WHAT TO PRODUCE → Print the data below exactly, but only the lines from the one containing "5. The p0 and" down to the one containing "- p1 is taken", inclusive.

MATERIAL FOR THE TASK Start Marker

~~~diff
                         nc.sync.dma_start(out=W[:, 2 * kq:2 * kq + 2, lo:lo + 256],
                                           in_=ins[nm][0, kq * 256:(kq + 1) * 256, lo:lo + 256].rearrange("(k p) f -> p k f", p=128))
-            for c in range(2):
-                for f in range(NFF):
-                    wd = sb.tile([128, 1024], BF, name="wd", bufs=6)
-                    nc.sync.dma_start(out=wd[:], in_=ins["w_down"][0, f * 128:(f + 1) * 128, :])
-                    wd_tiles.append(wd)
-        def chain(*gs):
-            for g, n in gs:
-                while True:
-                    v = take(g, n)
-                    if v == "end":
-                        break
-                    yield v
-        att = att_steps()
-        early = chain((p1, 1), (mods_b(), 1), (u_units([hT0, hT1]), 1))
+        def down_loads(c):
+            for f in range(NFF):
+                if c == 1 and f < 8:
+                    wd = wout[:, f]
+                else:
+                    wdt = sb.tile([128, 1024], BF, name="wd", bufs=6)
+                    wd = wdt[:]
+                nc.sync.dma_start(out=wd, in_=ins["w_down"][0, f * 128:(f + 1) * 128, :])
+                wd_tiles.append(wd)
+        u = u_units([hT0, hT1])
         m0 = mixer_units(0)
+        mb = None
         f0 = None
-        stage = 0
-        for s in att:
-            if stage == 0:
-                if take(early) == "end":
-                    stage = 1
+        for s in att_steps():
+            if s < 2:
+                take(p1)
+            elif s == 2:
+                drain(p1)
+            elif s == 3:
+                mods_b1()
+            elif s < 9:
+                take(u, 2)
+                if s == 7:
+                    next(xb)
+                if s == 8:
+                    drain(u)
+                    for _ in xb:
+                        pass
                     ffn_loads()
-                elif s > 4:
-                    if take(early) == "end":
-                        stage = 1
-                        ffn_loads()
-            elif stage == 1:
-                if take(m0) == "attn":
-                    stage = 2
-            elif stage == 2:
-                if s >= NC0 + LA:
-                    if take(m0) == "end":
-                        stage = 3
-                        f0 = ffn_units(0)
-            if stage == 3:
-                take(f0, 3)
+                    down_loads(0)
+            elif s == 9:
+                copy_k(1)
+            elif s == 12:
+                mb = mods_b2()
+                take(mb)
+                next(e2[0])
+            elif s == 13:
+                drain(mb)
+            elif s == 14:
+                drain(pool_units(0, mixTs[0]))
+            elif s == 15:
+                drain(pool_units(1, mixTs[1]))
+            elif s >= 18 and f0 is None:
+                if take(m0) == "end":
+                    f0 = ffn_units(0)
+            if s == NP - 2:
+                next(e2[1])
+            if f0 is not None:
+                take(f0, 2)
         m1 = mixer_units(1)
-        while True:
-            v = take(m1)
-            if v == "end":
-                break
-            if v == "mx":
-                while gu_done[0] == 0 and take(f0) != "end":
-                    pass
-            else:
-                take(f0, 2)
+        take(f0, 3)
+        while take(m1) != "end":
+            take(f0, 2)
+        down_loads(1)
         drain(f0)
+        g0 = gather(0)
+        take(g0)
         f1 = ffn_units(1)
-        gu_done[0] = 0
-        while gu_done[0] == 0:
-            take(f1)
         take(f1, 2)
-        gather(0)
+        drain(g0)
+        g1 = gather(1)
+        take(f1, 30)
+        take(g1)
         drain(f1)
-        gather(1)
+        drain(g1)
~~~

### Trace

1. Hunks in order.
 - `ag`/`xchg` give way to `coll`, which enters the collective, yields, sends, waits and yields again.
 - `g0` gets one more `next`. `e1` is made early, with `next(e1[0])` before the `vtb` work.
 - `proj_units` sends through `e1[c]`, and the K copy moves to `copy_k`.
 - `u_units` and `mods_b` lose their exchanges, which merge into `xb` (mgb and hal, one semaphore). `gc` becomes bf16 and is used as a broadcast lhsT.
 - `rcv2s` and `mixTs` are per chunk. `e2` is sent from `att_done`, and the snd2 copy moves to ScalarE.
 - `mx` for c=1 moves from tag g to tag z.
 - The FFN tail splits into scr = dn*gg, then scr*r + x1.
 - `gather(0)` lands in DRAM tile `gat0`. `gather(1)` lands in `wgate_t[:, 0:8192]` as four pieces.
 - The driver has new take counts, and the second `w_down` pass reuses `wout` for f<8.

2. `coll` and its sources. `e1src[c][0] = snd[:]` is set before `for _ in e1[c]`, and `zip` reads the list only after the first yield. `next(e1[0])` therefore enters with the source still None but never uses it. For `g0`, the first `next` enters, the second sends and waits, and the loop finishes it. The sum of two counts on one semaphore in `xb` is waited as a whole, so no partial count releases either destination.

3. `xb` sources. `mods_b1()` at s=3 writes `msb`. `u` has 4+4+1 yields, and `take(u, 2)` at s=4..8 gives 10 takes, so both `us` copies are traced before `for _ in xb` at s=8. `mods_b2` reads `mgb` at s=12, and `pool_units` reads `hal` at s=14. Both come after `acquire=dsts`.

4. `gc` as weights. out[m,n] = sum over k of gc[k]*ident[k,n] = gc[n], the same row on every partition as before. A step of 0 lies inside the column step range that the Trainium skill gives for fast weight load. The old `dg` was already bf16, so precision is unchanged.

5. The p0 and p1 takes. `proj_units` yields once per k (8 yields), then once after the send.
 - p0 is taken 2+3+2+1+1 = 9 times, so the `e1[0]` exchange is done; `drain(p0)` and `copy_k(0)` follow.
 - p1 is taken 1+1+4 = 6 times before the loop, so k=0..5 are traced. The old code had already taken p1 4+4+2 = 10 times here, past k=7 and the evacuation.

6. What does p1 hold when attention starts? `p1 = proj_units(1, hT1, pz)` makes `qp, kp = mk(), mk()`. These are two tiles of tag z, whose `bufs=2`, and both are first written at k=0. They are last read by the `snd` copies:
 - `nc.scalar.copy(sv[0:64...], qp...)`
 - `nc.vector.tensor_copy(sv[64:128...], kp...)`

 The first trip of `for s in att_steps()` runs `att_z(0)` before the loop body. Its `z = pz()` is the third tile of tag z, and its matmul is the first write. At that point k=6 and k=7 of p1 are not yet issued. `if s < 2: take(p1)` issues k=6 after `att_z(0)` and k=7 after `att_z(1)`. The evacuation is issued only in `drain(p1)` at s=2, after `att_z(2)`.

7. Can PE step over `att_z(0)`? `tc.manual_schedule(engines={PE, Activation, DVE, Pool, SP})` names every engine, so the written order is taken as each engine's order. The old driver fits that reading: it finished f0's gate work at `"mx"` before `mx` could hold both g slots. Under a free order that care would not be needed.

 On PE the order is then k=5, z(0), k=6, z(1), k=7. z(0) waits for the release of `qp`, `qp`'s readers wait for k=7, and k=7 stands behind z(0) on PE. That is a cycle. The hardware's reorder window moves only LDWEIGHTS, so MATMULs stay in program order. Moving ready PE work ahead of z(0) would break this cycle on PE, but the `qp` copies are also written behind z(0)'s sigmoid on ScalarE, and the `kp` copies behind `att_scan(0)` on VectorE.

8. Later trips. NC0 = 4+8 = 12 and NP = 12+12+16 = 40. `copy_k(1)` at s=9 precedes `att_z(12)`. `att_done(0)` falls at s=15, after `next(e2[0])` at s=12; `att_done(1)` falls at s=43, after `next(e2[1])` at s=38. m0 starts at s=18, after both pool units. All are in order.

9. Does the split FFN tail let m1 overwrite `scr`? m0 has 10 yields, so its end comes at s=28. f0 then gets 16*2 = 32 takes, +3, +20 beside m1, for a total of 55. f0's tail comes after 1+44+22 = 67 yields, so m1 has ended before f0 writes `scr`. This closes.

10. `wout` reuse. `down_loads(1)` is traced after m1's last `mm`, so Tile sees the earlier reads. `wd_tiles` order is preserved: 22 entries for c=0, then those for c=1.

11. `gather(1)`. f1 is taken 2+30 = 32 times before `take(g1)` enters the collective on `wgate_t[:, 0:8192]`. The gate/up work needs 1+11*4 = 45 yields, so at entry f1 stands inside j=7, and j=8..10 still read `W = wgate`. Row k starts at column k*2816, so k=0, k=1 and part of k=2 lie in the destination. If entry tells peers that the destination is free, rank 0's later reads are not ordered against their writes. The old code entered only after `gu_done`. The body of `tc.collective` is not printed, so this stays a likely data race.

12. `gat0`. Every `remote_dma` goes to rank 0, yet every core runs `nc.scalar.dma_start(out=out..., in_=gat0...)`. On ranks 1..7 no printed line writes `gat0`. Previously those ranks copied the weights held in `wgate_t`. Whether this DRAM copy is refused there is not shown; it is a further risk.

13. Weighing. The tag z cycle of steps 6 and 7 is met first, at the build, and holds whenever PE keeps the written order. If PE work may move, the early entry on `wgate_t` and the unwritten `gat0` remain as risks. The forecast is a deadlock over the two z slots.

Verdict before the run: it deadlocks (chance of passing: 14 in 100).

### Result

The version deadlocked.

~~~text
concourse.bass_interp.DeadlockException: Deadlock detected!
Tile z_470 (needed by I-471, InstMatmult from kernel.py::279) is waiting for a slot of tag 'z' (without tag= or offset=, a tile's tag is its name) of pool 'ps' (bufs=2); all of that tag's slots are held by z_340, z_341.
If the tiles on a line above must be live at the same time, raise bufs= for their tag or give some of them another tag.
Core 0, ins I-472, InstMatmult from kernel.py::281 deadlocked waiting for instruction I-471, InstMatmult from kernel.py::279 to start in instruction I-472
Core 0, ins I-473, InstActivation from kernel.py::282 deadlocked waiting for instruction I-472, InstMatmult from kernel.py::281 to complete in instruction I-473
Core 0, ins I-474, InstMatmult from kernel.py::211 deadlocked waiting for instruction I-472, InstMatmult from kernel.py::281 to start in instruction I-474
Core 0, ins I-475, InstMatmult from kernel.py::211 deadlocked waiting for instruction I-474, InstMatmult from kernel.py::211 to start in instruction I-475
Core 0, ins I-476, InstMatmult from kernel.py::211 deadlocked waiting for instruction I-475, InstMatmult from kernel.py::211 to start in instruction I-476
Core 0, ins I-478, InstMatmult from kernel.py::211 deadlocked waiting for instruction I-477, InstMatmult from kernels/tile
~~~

MATERIAL FOR THE TASK End Marker

FINISHED TASK →
5. The p0 and p1 takes. `proj_units` yields once per k (8 yields), then once after the send.
 - p0 is taken 2+3+2+1+1 = 9 times, so the `e1[0]` exchange is done; `drain(p0)` and `copy_k(0)` follow.
 - p1 is taken 1+1+4 = 6 times before the loop, so k=0..5 are traced. The old code had already taken p1 4+4+2 = 10 times here, past k=7 and the evacuation.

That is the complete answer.